- **Requirement**: Copy every line from the records below that carries the word "enumerate".

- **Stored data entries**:
------------------------

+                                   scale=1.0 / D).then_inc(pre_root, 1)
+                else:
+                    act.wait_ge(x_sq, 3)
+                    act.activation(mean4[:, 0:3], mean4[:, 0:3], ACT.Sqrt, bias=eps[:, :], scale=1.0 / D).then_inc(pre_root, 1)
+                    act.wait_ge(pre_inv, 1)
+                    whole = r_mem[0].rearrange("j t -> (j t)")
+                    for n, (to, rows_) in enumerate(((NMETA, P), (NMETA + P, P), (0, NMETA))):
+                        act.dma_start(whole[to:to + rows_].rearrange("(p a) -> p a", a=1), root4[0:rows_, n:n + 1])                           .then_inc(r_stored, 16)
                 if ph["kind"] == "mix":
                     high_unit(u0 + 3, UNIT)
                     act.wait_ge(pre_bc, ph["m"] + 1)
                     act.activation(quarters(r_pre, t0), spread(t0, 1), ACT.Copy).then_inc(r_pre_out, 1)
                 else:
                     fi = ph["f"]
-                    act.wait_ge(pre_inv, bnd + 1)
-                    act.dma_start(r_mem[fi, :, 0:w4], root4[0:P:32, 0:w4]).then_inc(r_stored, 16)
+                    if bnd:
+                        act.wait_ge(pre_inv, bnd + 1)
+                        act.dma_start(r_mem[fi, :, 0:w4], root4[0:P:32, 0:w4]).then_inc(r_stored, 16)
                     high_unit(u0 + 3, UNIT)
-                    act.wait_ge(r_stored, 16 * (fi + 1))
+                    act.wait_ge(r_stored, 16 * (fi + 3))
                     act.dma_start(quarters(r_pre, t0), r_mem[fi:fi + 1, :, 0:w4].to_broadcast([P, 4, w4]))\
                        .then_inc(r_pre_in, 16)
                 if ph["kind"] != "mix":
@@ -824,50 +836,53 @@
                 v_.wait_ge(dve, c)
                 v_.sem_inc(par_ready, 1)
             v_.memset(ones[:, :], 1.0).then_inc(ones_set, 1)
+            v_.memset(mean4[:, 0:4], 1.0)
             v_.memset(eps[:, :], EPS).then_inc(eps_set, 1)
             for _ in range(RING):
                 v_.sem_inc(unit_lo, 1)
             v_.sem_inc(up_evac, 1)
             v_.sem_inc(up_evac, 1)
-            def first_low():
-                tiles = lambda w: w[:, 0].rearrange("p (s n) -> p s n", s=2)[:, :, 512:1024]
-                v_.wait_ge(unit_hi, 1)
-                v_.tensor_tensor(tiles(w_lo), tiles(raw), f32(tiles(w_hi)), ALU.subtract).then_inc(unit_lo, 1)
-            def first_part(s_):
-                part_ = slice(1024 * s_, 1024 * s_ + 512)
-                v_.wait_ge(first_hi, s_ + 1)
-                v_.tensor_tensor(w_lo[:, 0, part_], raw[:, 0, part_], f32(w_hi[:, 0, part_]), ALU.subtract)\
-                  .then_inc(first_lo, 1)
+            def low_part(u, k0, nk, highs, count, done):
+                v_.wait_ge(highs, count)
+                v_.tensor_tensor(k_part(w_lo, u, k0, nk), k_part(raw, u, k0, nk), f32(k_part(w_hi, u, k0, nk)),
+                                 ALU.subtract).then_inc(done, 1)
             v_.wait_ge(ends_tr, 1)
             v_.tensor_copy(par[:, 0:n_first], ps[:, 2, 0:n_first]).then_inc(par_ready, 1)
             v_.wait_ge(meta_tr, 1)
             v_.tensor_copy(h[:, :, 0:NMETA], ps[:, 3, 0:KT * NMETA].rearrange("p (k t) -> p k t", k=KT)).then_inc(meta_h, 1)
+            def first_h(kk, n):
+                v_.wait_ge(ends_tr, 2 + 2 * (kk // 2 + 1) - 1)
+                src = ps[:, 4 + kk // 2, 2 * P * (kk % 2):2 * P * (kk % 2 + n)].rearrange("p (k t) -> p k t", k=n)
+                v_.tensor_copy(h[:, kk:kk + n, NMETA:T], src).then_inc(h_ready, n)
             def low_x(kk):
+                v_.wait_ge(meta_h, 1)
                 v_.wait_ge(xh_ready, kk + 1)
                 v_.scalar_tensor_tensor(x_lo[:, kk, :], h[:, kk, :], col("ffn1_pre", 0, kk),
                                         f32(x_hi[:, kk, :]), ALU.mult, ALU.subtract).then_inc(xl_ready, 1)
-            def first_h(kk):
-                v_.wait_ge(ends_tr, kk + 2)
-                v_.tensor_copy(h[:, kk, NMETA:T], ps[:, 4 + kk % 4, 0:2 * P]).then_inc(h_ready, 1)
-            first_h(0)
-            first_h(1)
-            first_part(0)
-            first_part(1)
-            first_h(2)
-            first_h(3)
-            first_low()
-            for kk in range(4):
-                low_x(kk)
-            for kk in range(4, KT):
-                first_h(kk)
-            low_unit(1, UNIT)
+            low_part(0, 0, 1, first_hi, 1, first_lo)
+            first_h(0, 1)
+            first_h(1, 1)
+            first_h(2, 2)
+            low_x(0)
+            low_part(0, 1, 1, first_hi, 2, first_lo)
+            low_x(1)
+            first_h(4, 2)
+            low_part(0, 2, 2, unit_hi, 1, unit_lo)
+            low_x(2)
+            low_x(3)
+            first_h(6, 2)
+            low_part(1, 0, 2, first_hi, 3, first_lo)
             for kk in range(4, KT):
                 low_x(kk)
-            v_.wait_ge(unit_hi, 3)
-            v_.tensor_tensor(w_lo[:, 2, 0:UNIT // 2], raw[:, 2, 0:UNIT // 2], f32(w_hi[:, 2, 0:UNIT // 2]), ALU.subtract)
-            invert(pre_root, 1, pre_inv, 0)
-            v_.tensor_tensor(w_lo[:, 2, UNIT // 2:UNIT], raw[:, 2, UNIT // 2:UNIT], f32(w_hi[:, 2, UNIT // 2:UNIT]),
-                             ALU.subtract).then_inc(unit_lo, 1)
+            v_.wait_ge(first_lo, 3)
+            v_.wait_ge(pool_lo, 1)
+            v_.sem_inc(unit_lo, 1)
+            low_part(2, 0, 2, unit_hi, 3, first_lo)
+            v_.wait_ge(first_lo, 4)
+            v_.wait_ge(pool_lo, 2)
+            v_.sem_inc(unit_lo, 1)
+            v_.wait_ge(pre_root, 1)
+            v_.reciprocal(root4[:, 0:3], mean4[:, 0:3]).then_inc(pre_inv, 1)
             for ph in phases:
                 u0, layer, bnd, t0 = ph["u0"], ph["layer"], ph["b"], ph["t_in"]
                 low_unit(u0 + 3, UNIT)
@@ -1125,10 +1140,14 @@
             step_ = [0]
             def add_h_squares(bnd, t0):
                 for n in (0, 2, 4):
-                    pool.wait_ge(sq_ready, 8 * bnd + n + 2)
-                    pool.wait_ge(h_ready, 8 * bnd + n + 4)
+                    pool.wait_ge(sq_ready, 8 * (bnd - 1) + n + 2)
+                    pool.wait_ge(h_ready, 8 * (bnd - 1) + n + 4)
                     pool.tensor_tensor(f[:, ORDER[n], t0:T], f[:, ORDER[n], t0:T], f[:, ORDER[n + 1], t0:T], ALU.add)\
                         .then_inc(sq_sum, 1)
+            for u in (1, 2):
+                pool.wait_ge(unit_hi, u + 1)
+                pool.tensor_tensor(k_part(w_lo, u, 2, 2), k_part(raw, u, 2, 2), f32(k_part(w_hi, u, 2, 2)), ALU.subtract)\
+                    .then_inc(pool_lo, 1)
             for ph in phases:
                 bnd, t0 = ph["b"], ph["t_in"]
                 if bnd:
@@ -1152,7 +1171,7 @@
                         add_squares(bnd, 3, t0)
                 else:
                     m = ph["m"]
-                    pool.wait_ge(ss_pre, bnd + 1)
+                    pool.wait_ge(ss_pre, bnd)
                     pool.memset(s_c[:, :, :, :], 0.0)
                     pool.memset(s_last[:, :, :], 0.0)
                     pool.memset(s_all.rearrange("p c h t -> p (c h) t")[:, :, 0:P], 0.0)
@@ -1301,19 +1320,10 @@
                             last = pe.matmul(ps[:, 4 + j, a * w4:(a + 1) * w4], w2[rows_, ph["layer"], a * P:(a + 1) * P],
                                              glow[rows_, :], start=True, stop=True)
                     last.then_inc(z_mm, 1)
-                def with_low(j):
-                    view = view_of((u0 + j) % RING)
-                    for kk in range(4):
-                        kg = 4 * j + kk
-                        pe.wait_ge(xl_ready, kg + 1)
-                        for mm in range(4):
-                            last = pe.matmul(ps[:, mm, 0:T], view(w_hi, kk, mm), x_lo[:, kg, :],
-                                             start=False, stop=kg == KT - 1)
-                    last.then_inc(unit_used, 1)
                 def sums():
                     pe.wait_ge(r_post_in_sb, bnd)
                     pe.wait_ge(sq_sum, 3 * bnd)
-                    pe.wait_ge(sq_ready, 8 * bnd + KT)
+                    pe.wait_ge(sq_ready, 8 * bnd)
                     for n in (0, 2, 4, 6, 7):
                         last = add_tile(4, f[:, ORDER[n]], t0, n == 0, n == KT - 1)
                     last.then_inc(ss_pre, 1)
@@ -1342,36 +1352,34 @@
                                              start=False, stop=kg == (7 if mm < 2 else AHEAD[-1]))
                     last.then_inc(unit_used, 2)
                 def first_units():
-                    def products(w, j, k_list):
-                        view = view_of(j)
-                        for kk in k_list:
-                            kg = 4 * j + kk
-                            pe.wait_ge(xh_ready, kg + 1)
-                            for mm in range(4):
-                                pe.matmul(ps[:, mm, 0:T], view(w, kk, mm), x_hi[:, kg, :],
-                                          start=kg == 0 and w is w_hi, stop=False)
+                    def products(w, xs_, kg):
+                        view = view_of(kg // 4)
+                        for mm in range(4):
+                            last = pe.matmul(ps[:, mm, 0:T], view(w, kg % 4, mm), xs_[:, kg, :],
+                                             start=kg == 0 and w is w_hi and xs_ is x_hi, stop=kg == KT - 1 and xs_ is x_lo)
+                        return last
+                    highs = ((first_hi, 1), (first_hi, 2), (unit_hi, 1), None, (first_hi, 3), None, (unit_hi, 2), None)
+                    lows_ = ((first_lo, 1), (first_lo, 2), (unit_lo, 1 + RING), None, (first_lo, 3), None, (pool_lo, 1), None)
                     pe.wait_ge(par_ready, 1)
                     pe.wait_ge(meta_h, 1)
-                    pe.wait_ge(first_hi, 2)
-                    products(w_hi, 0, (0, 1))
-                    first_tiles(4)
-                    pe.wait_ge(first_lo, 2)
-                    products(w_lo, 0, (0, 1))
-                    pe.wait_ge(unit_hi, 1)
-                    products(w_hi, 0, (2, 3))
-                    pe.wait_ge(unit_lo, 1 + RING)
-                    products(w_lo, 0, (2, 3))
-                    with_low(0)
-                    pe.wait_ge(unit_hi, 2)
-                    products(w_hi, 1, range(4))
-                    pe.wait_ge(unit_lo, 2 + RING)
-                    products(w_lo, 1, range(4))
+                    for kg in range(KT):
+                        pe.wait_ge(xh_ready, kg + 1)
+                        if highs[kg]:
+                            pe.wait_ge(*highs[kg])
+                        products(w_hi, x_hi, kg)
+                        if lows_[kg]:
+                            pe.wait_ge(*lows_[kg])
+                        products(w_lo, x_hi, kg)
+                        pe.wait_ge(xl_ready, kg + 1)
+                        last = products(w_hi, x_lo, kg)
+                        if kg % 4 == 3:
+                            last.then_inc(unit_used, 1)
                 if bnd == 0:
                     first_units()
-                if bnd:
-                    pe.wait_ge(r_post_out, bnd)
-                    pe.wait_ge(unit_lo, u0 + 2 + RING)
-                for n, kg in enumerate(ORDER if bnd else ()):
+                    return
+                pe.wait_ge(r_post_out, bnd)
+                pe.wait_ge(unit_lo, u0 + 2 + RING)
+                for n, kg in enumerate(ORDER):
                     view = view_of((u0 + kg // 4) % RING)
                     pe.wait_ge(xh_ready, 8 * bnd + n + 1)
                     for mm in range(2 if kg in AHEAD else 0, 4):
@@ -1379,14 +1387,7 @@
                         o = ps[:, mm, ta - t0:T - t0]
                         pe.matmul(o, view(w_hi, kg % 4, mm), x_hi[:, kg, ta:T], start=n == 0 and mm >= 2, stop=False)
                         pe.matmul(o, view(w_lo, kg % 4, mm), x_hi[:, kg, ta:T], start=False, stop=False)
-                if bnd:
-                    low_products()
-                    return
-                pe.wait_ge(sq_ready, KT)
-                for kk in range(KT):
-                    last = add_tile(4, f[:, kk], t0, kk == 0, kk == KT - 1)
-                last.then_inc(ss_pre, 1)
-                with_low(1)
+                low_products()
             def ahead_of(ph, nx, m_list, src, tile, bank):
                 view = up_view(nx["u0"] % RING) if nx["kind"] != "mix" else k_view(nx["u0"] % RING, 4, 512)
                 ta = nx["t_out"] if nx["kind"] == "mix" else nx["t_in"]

------------------------

- **Answer space**:
+                    for n, (to, rows_) in enumerate(((NMETA, P), (NMETA + P, P), (0, NMETA))):
-                for n, kg in enumerate(ORDER if bnd else ()):
+                for n, kg in enumerate(ORDER):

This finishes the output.